* _Data records_:
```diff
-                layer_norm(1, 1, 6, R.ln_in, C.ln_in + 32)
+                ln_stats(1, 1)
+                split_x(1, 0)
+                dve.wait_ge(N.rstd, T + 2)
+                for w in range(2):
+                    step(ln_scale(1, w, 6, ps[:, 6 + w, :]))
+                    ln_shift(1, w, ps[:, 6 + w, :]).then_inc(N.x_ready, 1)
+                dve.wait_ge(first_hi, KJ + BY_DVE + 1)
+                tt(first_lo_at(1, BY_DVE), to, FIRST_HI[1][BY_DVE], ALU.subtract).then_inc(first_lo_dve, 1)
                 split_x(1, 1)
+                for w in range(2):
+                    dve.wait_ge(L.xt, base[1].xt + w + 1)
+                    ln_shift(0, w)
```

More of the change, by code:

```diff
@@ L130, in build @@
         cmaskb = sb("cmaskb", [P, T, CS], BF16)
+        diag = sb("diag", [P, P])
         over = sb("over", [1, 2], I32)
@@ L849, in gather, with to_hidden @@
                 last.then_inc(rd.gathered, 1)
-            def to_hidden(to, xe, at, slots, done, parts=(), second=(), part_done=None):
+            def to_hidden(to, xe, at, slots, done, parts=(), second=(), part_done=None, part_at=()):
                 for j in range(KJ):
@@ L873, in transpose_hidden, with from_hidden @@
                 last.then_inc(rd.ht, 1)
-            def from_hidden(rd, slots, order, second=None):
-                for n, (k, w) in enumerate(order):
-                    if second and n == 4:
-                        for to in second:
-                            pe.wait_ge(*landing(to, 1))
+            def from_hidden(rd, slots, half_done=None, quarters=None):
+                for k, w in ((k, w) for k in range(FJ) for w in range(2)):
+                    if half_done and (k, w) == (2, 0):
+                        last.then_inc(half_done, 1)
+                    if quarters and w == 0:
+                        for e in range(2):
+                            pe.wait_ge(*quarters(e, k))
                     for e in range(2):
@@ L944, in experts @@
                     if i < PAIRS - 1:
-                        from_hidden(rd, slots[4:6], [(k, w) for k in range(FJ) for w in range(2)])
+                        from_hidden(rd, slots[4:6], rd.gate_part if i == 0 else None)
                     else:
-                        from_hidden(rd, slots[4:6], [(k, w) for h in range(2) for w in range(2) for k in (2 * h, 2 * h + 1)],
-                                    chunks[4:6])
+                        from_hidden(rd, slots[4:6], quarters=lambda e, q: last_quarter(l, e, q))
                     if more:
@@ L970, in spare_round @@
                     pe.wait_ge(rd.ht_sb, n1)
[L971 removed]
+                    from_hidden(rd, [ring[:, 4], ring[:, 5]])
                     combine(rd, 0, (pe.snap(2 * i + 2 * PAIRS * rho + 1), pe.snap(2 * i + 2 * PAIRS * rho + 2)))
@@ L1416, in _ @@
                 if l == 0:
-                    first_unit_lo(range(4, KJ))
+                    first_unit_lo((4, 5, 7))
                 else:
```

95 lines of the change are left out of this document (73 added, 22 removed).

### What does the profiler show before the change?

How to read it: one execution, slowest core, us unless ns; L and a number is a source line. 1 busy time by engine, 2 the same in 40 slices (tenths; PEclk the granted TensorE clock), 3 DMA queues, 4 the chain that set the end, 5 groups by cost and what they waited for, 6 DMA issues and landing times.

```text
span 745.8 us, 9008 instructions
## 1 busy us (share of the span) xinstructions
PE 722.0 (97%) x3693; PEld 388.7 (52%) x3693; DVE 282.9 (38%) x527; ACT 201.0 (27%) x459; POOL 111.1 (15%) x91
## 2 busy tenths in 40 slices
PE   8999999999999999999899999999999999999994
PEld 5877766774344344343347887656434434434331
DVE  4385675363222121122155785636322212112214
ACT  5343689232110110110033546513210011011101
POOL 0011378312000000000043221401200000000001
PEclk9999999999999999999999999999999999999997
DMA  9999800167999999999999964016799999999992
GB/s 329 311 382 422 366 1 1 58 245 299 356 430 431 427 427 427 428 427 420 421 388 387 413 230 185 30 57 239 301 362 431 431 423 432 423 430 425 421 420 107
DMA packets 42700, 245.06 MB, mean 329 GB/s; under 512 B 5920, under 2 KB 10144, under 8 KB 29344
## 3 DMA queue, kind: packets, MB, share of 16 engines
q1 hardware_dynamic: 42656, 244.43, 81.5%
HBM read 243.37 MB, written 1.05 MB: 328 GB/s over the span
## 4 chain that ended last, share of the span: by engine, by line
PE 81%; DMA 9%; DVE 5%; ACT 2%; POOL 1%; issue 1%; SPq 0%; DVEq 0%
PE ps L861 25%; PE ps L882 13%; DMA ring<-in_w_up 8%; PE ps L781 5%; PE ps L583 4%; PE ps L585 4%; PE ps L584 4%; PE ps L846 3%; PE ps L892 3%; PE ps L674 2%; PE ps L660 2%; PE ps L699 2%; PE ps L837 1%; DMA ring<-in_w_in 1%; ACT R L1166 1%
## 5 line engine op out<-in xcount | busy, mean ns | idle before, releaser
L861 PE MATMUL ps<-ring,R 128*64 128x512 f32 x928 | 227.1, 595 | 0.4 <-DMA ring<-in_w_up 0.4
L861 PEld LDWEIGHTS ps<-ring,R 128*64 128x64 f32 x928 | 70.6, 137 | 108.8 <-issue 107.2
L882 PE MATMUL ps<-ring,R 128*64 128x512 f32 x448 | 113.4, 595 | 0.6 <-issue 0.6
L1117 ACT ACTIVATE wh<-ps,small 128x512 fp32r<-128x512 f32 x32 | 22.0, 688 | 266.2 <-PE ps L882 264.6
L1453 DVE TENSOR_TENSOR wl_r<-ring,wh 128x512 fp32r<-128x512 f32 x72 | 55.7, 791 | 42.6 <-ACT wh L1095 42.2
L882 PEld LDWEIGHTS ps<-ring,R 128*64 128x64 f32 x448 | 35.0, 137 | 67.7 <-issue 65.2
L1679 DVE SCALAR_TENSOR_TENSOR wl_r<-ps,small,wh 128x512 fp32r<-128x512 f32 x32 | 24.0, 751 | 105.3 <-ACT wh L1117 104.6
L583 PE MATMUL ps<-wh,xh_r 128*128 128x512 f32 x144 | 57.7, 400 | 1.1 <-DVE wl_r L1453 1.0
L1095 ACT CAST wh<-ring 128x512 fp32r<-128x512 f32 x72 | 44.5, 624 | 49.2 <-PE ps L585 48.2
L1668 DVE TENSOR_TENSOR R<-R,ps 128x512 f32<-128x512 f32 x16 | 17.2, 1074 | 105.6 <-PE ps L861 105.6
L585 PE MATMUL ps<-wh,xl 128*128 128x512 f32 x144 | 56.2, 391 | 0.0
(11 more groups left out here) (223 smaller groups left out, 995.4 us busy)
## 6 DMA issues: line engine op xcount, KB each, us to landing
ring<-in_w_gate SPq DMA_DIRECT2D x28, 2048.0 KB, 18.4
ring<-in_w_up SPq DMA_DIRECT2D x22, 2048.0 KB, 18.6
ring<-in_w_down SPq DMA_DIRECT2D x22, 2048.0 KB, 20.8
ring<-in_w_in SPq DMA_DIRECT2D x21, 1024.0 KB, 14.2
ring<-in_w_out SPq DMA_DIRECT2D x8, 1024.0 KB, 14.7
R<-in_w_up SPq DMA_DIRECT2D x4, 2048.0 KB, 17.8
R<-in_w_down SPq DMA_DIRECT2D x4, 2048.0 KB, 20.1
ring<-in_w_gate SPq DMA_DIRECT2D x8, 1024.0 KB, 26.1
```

* _YOUR TASK_: Repeat all the lines above verbatim.

* _RESPONSE AREA_:
```diff
-                layer_norm(1, 1, 6, R.ln_in, C.ln_in + 32)
+                ln_stats(1, 1)
+                split_x(1, 0)
+                dve.wait_ge(N.rstd, T + 2)
+                for w in range(2):
+                    step(ln_scale(1, w, 6, ps[:, 6 + w, :]))
+                    ln_shift(1, w, ps[:, 6 + w, :]).then_inc(N.x_ready, 1)
+                dve.wait_ge(first_hi, KJ + BY_DVE + 1)
+                tt(first_lo_at(1, BY_DVE), to, FIRST_HI[1][BY_DVE], ALU.subtract).then_inc(first_lo_dve, 1)
                 split_x(1, 1)
+                for w in range(2):
+                    dve.wait_ge(L.xt, base[1].xt + w + 1)
+                    ln_shift(0, w)
```

More of the change, by code:

```diff
@@ L130, in build @@
         cmaskb = sb("cmaskb", [P, T, CS], BF16)
+        diag = sb("diag", [P, P])
         over = sb("over", [1, 2], I32)
@@ L849, in gather, with to_hidden @@
                 last.then_inc(rd.gathered, 1)
-            def to_hidden(to, xe, at, slots, done, parts=(), second=(), part_done=None):
+            def to_hidden(to, xe, at, slots, done, parts=(), second=(), part_done=None, part_at=()):
                 for j in range(KJ):
@@ L873, in transpose_hidden, with from_hidden @@
                 last.then_inc(rd.ht, 1)
-            def from_hidden(rd, slots, order, second=None):
-                for n, (k, w) in enumerate(order):
-                    if second and n == 4:
-                        for to in second:
-                            pe.wait_ge(*landing(to, 1))
+            def from_hidden(rd, slots, half_done=None, quarters=None):
+                for k, w in ((k, w) for k in range(FJ) for w in range(2)):
+                    if half_done and (k, w) == (2, 0):
+                        last.then_inc(half_done, 1)
+                    if quarters and w == 0:
+                        for e in range(2):
+                            pe.wait_ge(*quarters(e, k))
                     for e in range(2):
@@ L944, in experts @@
                     if i < PAIRS - 1:
-                        from_hidden(rd, slots[4:6], [(k, w) for k in range(FJ) for w in range(2)])
+                        from_hidden(rd, slots[4:6], rd.gate_part if i == 0 else None)
                     else:
-                        from_hidden(rd, slots[4:6], [(k, w) for h in range(2) for w in range(2) for k in (2 * h, 2 * h + 1)],
-                                    chunks[4:6])
+                        from_hidden(rd, slots[4:6], quarters=lambda e, q: last_quarter(l, e, q))
                     if more:
@@ L970, in spare_round @@
                     pe.wait_ge(rd.ht_sb, n1)
[L971 removed]
+                    from_hidden(rd, [ring[:, 4], ring[:, 5]])
                     combine(rd, 0, (pe.snap(2 * i + 2 * PAIRS * rho + 1), pe.snap(2 * i + 2 * PAIRS * rho + 2)))
@@ L1416, in _ @@
                 if l == 0:
-                    first_unit_lo(range(4, KJ))
+                    first_unit_lo((4, 5, 7))
                 else:
```

95 lines of the change are left out of this document (73 added, 22 removed).

### What does the profiler show before the change?

How to read it: one execution, slowest core, us unless ns; L and a number is a source line. 1 busy time by engine, 2 the same in 40 slices (tenths; PEclk the granted TensorE clock), 3 DMA queues, 4 the chain that set the end, 5 groups by cost and what they waited for, 6 DMA issues and landing times.

```text
span 745.8 us, 9008 instructions
## 1 busy us (share of the span) xinstructions
PE 722.0 (97%) x3693; PEld 388.7 (52%) x3693; DVE 282.9 (38%) x527; ACT 201.0 (27%) x459; POOL 111.1 (15%) x91
## 2 busy tenths in 40 slices
PE   8999999999999999999899999999999999999994
PEld 5877766774344344343347887656434434434331
DVE  4385675363222121122155785636322212112214
ACT  5343689232110110110033546513210011011101
POOL 0011378312000000000043221401200000000001
PEclk9999999999999999999999999999999999999997
DMA  9999800167999999999999964016799999999992
GB/s 329 311 382 422 366 1 1 58 245 299 356 430 431 427 427 427 428 427 420 421 388 387 413 230 185 30 57 239 301 362 431 431 423 432 423 430 425 421 420 107
DMA packets 42700, 245.06 MB, mean 329 GB/s; under 512 B 5920, under 2 KB 10144, under 8 KB 29344
## 3 DMA queue, kind: packets, MB, share of 16 engines
q1 hardware_dynamic: 42656, 244.43, 81.5%
HBM read 243.37 MB, written 1.05 MB: 328 GB/s over the span
## 4 chain that ended last, share of the span: by engine, by line
PE 81%; DMA 9%; DVE 5%; ACT 2%; POOL 1%; issue 1%; SPq 0%; DVEq 0%
PE ps L861 25%; PE ps L882 13%; DMA ring<-in_w_up 8%; PE ps L781 5%; PE ps L583 4%; PE ps L585 4%; PE ps L584 4%; PE ps L846 3%; PE ps L892 3%; PE ps L674 2%; PE ps L660 2%; PE ps L699 2%; PE ps L837 1%; DMA ring<-in_w_in 1%; ACT R L1166 1%
## 5 line engine op out<-in xcount | busy, mean ns | idle before, releaser
L861 PE MATMUL ps<-ring,R 128*64 128x512 f32 x928 | 227.1, 595 | 0.4 <-DMA ring<-in_w_up 0.4
L861 PEld LDWEIGHTS ps<-ring,R 128*64 128x64 f32 x928 | 70.6, 137 | 108.8 <-issue 107.2
L882 PE MATMUL ps<-ring,R 128*64 128x512 f32 x448 | 113.4, 595 | 0.6 <-issue 0.6
L1117 ACT ACTIVATE wh<-ps,small 128x512 fp32r<-128x512 f32 x32 | 22.0, 688 | 266.2 <-PE ps L882 264.6
L1453 DVE TENSOR_TENSOR wl_r<-ring,wh 128x512 fp32r<-128x512 f32 x72 | 55.7, 791 | 42.6 <-ACT wh L1095 42.2
L882 PEld LDWEIGHTS ps<-ring,R 128*64 128x64 f32 x448 | 35.0, 137 | 67.7 <-issue 65.2
L1679 DVE SCALAR_TENSOR_TENSOR wl_r<-ps,small,wh 128x512 fp32r<-128x512 f32 x32 | 24.0, 751 | 105.3 <-ACT wh L1117 104.6
L583 PE MATMUL ps<-wh,xh_r 128*128 128x512 f32 x144 | 57.7, 400 | 1.1 <-DVE wl_r L1453 1.0
L1095 ACT CAST wh<-ring 128x512 fp32r<-128x512 f32 x72 | 44.5, 624 | 49.2 <-PE ps L585 48.2
L1668 DVE TENSOR_TENSOR R<-R,ps 128x512 f32<-128x512 f32 x16 | 17.2, 1074 | 105.6 <-PE ps L861 105.6
L585 PE MATMUL ps<-wh,xl 128*128 128x512 f32 x144 | 56.2, 391 | 0.0
(11 more groups left out here) (223 smaller groups left out, 995.4 us busy)
## 6 DMA issues: line engine op xcount, KB each, us to landing
ring<-in_w_gate SPq DMA_DIRECT2D x28, 2048.0 KB, 18.4
ring<-in_w_up SPq DMA_DIRECT2D x22, 2048.0 KB, 18.6
ring<-in_w_down SPq DMA_DIRECT2D x22, 2048.0 KB, 20.8
ring<-in_w_in SPq DMA_DIRECT2D x21, 1024.0 KB, 14.2
ring<-in_w_out SPq DMA_DIRECT2D x8, 1024.0 KB, 14.7
R<-in_w_up SPq DMA_DIRECT2D x4, 2048.0 KB, 17.8
R<-in_w_down SPq DMA_DIRECT2D x4, 2048.0 KB, 20.1
ring<-in_w_gate SPq DMA_DIRECT2D x8, 1024.0 KB, 26.1
```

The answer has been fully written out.